- Stored records:
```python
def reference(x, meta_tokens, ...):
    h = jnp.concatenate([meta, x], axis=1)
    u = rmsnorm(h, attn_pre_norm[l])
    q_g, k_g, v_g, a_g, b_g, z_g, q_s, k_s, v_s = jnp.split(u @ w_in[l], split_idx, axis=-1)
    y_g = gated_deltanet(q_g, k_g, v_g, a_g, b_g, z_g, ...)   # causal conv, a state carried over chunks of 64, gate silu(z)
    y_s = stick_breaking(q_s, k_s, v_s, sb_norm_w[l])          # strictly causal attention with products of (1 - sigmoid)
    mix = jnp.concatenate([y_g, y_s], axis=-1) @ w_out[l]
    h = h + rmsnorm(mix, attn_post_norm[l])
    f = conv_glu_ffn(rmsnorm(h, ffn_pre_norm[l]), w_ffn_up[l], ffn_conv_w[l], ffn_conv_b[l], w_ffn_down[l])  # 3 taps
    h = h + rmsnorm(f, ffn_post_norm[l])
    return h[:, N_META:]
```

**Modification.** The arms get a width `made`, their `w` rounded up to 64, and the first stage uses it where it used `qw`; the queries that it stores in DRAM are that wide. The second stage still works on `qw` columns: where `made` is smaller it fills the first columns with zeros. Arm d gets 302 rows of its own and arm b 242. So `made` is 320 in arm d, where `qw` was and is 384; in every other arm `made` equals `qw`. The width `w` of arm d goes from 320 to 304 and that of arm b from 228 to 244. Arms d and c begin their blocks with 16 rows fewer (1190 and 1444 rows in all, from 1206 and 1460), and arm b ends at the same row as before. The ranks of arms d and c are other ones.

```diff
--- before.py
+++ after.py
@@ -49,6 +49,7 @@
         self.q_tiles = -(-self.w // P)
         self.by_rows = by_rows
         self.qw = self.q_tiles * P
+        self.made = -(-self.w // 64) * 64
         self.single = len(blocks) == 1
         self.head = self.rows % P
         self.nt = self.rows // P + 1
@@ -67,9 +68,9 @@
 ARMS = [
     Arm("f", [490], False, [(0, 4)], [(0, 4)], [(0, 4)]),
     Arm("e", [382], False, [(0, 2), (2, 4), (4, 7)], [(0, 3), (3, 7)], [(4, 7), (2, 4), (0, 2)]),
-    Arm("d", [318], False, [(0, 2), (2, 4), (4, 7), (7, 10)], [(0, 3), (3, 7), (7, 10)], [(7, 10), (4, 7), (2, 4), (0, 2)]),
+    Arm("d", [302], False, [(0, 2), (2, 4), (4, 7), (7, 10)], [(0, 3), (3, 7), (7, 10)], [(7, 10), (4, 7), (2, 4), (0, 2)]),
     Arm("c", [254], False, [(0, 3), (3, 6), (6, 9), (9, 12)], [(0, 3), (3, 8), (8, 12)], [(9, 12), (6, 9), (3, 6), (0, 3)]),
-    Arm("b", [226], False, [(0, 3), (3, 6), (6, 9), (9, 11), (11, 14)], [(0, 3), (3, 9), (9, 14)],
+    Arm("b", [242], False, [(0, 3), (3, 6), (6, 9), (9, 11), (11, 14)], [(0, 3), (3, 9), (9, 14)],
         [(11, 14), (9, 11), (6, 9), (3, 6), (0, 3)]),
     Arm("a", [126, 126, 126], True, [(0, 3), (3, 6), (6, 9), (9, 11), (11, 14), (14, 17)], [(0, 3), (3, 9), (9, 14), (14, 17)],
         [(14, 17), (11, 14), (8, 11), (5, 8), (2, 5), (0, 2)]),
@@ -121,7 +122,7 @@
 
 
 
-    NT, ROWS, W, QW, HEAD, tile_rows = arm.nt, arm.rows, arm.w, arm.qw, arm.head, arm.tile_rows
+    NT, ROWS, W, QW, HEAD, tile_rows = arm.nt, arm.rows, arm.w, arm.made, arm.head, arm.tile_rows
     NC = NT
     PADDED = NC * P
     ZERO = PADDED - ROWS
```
--
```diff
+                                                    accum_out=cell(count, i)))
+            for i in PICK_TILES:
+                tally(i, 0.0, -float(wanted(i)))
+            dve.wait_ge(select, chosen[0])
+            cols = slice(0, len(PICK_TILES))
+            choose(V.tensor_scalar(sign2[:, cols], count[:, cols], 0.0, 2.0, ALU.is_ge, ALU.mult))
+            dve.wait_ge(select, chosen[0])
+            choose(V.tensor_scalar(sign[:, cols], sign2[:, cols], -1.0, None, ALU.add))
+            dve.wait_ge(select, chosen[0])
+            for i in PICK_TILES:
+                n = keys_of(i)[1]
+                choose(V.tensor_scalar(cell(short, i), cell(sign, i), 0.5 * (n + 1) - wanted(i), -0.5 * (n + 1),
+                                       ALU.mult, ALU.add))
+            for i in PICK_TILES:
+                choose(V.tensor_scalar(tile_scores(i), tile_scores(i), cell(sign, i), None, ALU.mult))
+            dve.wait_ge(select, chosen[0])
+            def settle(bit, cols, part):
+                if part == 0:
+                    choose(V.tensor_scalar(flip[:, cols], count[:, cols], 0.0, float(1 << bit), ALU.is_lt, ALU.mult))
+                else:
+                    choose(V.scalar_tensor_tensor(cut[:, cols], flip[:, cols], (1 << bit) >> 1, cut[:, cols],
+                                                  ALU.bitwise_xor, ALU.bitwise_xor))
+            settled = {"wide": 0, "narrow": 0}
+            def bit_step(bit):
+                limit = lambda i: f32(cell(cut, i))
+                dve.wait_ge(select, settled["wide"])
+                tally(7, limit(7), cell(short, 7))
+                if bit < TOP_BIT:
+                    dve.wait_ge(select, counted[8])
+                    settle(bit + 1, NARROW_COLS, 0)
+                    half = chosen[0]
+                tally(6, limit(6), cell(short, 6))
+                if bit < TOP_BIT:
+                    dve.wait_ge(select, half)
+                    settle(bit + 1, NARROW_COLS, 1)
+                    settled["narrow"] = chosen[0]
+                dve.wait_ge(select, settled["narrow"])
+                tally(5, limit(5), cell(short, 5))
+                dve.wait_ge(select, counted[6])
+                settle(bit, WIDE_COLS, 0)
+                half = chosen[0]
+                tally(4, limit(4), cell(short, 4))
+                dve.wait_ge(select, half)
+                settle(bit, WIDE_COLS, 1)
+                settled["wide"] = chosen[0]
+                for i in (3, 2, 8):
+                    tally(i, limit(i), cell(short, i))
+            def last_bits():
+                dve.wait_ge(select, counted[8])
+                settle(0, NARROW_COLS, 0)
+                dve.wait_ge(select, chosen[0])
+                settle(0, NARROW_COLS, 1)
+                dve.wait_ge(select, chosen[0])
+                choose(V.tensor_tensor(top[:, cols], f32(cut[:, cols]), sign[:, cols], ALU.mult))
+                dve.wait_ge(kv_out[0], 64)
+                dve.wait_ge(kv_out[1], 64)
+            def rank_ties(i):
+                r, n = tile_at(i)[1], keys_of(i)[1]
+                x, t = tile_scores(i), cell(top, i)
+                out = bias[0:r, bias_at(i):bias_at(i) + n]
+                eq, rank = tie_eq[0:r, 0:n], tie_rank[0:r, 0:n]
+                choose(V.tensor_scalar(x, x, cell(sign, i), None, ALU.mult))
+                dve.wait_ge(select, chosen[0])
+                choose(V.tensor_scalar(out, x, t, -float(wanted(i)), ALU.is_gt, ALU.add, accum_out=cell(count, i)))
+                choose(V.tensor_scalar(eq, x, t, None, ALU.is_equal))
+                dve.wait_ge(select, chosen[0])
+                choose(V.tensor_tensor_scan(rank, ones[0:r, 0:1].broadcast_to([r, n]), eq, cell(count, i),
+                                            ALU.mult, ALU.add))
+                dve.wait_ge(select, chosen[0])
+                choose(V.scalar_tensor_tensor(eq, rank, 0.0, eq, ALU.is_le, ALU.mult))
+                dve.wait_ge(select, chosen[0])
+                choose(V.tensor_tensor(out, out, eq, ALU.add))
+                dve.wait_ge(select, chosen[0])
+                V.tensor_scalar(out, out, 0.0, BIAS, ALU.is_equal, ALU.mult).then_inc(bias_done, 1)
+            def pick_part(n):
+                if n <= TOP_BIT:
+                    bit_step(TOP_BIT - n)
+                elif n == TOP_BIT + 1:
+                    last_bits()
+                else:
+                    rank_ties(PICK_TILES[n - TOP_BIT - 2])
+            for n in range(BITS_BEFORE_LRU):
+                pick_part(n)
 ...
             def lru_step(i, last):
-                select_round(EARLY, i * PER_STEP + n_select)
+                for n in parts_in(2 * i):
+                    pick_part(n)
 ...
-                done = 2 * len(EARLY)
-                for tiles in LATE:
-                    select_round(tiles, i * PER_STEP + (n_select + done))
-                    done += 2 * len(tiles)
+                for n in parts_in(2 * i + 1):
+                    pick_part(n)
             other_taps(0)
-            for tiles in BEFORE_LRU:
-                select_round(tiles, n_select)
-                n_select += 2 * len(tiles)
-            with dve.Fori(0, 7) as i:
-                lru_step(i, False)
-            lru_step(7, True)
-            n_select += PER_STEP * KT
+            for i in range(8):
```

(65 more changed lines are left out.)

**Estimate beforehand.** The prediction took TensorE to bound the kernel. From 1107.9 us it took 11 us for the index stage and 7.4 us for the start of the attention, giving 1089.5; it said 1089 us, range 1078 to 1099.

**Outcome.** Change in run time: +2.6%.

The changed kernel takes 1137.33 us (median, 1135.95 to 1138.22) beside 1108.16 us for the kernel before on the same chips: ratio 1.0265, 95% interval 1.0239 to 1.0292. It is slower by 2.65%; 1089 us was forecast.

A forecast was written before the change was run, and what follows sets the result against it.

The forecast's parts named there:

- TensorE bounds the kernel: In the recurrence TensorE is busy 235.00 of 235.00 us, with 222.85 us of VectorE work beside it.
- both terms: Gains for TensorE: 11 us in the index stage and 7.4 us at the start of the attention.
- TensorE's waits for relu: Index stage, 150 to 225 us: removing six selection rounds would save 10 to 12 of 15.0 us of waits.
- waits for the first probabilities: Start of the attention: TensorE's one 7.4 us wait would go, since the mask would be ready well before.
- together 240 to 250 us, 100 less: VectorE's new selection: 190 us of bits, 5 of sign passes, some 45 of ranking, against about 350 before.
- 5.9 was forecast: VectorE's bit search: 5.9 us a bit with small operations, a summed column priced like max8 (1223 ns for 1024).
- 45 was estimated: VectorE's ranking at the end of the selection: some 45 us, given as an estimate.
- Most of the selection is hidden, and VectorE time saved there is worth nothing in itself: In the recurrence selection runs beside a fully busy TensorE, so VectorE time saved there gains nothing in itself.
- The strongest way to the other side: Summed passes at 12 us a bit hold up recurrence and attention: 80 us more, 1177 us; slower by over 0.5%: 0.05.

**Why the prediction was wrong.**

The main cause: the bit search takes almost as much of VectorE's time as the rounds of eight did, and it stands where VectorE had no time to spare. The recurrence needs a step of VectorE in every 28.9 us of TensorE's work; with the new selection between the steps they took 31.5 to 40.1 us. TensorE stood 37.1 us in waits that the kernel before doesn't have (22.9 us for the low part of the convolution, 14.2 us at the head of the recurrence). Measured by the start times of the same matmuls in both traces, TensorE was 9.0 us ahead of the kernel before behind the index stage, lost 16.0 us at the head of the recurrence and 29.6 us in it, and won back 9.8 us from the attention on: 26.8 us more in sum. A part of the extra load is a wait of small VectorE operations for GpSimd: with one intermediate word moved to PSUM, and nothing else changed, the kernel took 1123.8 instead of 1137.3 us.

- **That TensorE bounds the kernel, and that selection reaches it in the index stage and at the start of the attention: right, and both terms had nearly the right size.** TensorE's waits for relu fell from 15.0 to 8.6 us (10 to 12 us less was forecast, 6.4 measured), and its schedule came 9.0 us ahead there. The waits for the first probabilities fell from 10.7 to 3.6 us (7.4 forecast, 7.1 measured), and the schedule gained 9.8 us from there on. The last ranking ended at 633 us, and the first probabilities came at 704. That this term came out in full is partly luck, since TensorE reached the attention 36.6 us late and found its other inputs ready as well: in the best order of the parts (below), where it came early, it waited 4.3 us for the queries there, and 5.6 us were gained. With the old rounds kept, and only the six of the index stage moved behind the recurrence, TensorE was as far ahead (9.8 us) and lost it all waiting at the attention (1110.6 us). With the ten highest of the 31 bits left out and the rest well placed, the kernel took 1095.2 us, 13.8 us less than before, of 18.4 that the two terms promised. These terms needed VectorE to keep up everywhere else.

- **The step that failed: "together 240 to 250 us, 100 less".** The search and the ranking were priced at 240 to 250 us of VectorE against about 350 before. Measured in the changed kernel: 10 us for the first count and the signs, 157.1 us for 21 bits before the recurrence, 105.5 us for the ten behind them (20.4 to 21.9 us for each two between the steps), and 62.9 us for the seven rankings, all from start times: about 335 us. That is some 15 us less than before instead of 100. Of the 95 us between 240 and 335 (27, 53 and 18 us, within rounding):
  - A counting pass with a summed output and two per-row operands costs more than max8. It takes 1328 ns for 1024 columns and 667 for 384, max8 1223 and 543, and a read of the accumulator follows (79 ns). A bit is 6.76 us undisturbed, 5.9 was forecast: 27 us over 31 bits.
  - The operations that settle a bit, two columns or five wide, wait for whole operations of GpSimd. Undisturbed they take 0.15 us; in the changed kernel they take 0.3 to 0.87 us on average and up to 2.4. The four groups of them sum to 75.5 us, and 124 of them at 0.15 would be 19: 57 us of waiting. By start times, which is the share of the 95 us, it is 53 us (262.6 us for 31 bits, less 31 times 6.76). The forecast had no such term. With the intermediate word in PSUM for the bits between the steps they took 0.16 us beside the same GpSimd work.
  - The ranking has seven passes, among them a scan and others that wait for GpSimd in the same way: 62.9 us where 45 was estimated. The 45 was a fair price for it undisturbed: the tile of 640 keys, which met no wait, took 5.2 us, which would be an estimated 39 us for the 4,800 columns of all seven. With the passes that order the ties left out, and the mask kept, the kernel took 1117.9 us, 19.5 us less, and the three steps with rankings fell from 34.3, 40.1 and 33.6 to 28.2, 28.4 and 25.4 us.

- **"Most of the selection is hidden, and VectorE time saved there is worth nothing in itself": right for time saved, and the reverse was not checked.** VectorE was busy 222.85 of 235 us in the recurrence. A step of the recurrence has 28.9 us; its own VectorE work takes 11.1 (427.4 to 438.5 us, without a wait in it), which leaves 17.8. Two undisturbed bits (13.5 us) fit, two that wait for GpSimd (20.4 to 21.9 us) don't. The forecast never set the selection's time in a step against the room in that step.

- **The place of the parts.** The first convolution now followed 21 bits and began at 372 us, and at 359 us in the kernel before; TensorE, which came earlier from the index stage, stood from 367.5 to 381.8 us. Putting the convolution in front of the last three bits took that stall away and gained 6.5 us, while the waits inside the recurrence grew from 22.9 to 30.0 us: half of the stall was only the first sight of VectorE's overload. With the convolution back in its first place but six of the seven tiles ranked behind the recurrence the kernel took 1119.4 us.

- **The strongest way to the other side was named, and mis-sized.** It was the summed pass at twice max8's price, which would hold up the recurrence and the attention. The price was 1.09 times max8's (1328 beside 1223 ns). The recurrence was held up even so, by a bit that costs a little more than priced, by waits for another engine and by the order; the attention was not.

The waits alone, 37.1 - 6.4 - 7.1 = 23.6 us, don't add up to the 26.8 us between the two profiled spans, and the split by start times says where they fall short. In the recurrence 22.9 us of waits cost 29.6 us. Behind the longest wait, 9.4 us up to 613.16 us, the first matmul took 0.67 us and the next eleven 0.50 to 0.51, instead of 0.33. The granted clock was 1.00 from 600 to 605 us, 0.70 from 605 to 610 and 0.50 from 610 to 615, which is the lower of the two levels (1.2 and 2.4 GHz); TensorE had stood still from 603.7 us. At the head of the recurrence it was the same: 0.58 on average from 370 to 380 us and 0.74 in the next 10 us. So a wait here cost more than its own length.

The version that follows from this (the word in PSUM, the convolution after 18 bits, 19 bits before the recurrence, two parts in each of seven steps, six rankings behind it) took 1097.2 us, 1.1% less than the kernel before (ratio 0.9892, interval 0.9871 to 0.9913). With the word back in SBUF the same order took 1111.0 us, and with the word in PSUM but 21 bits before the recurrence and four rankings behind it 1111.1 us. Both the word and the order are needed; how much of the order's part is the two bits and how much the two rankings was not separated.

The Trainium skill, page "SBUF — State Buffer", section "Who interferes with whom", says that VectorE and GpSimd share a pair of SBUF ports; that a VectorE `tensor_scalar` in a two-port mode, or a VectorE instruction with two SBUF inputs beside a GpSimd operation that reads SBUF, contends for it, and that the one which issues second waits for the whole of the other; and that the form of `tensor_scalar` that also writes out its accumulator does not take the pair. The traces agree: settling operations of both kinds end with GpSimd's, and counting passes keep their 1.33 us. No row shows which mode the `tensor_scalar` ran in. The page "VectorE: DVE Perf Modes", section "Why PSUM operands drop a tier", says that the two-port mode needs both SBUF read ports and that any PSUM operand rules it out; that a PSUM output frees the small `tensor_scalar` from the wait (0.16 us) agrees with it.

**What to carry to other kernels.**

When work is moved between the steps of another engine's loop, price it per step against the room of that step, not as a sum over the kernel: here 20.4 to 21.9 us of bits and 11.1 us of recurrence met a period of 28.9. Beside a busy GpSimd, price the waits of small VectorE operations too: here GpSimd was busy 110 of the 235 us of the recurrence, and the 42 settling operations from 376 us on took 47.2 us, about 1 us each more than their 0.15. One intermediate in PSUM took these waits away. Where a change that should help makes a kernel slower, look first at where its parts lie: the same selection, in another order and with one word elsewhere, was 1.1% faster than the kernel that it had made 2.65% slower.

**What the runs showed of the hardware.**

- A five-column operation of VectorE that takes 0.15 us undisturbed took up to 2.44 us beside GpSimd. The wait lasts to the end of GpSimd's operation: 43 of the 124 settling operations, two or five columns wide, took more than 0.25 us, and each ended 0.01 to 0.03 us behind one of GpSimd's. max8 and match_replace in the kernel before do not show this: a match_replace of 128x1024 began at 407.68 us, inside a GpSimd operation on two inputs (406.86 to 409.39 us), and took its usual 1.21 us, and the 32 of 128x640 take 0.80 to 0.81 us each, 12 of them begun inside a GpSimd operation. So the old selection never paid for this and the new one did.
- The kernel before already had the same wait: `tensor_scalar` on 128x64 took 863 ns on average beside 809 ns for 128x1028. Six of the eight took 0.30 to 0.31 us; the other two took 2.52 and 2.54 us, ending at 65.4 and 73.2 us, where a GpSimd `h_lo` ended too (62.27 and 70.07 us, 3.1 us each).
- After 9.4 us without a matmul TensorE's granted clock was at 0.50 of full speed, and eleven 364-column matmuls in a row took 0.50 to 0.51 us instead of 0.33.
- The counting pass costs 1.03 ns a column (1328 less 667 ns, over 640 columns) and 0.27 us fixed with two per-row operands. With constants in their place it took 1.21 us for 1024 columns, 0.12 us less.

- What to work on: Go through the entries and copy every line with "prediction".

- Solved exercise:
**Estimate beforehand.** The prediction took TensorE to bound the kernel. From 1107.9 us it took 11 us for the index stage and 7.4 us for the start of the attention, giving 1089.5; it said 1089 us, range 1078 to 1099.
**Why the prediction was wrong.**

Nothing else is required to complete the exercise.